>>>
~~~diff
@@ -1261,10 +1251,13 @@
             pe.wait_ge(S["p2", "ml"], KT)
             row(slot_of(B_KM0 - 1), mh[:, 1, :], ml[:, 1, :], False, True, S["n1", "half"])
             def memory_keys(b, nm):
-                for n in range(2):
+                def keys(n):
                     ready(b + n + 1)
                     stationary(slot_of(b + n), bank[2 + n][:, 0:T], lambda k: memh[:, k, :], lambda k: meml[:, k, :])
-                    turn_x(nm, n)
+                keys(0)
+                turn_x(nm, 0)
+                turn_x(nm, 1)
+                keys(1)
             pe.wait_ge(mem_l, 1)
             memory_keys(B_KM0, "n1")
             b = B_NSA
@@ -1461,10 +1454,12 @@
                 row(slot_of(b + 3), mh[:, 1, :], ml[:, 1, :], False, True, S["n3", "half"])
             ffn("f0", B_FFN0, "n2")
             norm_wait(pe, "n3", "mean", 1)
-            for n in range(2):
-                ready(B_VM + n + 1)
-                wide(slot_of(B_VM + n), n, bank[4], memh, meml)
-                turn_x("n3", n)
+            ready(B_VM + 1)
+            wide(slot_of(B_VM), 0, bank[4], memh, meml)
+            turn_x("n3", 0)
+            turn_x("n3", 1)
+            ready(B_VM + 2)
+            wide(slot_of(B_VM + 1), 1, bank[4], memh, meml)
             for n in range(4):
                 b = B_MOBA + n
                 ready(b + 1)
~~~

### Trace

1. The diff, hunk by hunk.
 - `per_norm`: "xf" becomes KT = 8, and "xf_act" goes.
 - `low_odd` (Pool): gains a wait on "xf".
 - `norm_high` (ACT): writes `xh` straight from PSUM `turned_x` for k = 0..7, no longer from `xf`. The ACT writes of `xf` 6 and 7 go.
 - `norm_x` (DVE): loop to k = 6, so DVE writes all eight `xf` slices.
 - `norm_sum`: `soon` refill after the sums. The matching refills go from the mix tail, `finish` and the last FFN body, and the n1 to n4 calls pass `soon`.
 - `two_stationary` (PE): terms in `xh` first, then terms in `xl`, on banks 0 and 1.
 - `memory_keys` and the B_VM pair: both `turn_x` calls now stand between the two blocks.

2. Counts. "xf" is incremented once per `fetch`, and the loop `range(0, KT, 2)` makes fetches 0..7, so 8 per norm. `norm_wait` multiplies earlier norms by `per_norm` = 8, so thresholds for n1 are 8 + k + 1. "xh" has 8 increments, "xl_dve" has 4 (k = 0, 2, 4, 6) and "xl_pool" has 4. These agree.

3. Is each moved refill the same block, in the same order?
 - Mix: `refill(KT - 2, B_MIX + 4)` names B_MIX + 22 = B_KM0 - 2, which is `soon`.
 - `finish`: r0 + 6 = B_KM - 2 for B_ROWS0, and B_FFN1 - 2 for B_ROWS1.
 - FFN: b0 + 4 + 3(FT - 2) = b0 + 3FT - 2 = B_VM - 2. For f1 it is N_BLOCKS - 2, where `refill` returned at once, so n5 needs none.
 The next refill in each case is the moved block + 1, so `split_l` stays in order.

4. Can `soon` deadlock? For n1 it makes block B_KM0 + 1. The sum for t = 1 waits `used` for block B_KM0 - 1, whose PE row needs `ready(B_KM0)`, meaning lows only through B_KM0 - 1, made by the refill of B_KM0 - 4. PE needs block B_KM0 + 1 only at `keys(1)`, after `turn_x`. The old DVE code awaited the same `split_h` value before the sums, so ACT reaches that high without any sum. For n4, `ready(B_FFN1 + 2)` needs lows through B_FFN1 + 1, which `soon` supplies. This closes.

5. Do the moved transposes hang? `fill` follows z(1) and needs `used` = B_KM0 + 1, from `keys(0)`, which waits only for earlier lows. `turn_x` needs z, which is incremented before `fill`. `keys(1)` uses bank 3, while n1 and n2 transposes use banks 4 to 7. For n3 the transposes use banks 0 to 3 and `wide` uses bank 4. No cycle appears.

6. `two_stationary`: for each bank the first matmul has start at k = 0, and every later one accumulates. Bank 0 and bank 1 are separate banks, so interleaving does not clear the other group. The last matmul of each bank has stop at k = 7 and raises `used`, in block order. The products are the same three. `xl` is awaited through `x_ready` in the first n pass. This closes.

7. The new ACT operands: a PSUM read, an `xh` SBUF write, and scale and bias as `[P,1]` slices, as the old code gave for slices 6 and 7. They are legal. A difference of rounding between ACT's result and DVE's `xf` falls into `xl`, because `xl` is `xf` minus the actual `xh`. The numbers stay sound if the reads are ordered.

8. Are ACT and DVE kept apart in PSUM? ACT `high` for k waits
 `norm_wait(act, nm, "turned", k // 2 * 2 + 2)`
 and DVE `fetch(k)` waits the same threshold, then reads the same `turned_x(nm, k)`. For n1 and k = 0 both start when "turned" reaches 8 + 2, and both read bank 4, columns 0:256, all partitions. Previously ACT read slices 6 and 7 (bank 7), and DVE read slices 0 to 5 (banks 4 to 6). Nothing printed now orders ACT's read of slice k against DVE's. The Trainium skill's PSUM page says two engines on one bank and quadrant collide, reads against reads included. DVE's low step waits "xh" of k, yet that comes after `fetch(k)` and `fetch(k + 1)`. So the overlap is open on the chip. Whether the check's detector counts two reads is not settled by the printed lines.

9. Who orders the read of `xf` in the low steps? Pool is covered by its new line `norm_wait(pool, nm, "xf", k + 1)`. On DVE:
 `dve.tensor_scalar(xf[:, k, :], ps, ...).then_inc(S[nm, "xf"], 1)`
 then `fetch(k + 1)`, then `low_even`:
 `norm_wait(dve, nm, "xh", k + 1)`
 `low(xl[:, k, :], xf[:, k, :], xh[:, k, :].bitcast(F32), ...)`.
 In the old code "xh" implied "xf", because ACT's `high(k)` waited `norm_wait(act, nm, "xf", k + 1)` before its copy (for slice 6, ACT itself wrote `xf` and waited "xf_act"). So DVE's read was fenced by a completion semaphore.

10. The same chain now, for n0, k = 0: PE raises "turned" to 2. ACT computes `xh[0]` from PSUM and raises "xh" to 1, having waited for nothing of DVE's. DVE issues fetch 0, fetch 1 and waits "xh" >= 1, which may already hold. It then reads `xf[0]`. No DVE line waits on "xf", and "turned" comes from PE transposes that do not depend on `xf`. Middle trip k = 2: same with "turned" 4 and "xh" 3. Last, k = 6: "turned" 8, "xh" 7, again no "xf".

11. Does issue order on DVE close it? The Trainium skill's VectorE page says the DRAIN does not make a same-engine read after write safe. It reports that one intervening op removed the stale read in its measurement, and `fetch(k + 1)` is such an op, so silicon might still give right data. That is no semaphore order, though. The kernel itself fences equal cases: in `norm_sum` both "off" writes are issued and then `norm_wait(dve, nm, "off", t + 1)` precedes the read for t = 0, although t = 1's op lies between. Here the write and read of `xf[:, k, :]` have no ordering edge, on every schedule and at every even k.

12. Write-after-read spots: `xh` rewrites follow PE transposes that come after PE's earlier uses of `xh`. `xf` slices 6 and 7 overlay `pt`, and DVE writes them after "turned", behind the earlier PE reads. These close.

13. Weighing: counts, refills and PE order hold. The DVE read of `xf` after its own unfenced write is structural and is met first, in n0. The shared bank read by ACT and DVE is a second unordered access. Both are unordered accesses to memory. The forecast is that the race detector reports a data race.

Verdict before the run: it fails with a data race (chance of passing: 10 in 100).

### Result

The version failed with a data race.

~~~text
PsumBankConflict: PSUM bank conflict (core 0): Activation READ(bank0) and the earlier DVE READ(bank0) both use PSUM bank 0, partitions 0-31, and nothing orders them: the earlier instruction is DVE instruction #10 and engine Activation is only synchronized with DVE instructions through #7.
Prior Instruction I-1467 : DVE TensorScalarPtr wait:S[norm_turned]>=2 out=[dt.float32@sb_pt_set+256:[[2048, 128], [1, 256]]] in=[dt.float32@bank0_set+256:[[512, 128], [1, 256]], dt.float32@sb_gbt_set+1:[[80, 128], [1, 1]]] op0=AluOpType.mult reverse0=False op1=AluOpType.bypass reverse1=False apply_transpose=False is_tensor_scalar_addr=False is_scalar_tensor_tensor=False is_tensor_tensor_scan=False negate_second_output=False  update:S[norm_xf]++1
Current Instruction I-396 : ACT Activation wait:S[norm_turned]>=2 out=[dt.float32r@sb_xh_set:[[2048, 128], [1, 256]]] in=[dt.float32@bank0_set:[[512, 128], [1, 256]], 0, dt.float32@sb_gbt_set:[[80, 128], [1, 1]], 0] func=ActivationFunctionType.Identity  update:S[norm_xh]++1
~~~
<<<
▶ _What you need to do_
Out of the material above, gather each line where "This" appears.

▶ _Problem solution_
4. Can `soon` deadlock? For n1 it makes block B_KM0 + 1. The sum for t = 1 waits `used` for block B_KM0 - 1, whose PE row needs `ready(B_KM0)`, meaning lows only through B_KM0 - 1, made by the refill of B_KM0 - 4. PE needs block B_KM0 + 1 only at `keys(1)`, after `turn_x`. The old DVE code awaited the same `split_h` value before the sums, so ACT reaches that high without any sum. For n4, `ready(B_FFN1 + 2)` needs lows through B_FFN1 + 1, which `soon` supplies. This closes.
6. `two_stationary`: for each bank the first matmul has start at k = 0, and every later one accumulates. Bank 0 and bank 1 are separate banks, so interleaving does not clear the other group. The last matmul of each bank has stop at k = 7 and raises `used`, in block order. The products are the same three. `xl` is awaited through `x_ready` in the first n pass. This closes.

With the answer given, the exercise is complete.